Your answer should consist of the lines holding "loaded", copied from the material below.

(MATERIALS PROVIDED)

● ● ●

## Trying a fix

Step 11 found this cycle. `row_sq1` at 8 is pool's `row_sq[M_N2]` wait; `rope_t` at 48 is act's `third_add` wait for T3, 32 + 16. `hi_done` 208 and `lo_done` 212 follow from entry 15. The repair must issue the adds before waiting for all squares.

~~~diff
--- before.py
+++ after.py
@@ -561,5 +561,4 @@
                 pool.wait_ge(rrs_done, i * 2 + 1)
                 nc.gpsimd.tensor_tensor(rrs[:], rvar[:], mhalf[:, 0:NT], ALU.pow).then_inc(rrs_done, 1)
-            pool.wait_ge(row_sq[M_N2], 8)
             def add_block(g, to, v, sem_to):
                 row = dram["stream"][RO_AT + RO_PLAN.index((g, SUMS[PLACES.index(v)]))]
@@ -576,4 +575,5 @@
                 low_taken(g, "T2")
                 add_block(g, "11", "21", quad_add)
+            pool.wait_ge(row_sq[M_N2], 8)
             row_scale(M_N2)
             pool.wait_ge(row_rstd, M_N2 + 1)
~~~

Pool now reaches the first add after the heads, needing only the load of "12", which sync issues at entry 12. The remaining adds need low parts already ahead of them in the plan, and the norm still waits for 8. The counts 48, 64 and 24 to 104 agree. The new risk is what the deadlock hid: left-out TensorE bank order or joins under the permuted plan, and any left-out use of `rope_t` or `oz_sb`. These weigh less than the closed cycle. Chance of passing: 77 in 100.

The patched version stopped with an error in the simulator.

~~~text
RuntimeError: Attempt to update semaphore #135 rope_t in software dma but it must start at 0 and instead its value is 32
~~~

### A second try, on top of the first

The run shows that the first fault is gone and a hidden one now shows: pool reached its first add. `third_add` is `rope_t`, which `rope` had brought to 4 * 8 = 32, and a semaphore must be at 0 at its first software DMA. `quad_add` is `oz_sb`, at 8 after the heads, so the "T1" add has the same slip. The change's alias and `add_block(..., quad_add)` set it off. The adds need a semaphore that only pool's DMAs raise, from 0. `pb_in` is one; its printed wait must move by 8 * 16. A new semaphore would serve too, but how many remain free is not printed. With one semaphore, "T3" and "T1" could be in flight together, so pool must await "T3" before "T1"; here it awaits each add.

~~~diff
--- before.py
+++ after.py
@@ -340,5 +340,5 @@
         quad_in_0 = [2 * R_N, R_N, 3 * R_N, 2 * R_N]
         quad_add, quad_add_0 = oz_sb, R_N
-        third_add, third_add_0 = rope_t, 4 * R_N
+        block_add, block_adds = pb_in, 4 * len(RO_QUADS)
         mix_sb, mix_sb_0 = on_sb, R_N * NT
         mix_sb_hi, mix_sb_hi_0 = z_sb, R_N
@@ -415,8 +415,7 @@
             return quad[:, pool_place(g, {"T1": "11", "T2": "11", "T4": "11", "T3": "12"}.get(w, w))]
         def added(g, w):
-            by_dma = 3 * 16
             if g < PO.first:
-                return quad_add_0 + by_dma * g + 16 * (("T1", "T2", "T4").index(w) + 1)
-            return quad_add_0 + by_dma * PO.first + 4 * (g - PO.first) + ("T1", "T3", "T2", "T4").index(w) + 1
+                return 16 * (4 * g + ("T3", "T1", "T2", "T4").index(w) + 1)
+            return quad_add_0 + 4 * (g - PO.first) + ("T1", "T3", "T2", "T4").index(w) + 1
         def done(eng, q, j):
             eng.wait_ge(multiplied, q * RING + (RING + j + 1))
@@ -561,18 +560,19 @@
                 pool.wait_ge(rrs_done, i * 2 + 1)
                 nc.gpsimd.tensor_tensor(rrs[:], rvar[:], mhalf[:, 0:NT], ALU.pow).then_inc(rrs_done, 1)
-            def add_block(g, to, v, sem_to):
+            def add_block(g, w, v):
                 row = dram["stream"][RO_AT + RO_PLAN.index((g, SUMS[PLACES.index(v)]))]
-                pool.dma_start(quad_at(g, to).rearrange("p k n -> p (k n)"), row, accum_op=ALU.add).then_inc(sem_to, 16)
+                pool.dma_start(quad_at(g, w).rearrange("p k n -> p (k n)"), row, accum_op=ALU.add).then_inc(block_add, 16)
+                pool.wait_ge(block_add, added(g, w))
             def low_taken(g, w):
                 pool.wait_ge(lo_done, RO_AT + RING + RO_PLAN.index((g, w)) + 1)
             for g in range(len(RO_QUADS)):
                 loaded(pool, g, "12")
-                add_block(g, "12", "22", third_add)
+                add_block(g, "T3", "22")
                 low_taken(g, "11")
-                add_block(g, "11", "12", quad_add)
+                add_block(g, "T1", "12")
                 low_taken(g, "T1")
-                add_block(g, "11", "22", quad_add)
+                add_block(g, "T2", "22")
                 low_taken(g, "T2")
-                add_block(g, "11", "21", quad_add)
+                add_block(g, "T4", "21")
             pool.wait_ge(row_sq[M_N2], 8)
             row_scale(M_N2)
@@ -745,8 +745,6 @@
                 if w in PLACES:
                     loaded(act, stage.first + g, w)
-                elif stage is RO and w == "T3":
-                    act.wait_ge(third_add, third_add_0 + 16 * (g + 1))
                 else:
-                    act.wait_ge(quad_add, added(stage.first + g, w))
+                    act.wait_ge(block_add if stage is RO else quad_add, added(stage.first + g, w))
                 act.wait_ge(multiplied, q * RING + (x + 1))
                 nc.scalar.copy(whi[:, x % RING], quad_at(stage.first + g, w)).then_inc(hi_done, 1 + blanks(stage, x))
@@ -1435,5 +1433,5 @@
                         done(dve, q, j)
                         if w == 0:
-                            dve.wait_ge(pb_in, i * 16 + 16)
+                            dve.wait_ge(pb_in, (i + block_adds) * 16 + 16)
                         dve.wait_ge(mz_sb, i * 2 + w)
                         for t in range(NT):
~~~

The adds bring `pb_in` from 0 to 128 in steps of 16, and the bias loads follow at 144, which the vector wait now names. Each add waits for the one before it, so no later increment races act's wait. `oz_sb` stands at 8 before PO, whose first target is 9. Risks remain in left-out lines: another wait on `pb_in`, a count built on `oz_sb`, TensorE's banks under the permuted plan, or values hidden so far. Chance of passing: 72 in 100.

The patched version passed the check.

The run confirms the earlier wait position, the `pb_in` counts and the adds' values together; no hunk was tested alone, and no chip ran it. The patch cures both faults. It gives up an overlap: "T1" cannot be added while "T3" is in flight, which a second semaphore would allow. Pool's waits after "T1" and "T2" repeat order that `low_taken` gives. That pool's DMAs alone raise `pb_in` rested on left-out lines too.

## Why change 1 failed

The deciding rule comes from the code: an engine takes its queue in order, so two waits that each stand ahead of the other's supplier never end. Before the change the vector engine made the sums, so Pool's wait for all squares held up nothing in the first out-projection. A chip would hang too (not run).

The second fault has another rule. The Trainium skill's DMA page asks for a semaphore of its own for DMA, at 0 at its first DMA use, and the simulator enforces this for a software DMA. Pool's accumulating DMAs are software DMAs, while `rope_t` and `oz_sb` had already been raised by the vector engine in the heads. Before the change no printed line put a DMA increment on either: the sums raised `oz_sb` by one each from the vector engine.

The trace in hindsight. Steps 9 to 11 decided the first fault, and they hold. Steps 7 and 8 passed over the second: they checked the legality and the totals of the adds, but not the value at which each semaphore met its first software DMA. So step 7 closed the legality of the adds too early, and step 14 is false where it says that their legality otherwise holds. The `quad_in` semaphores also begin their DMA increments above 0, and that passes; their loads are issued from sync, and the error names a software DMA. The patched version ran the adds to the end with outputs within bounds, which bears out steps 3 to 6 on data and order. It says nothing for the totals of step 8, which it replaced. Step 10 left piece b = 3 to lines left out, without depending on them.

● ● ●

(EXERCISE ANSWER)
                 loaded(pool, g, "12")
                     loaded(act, stage.first + g, w)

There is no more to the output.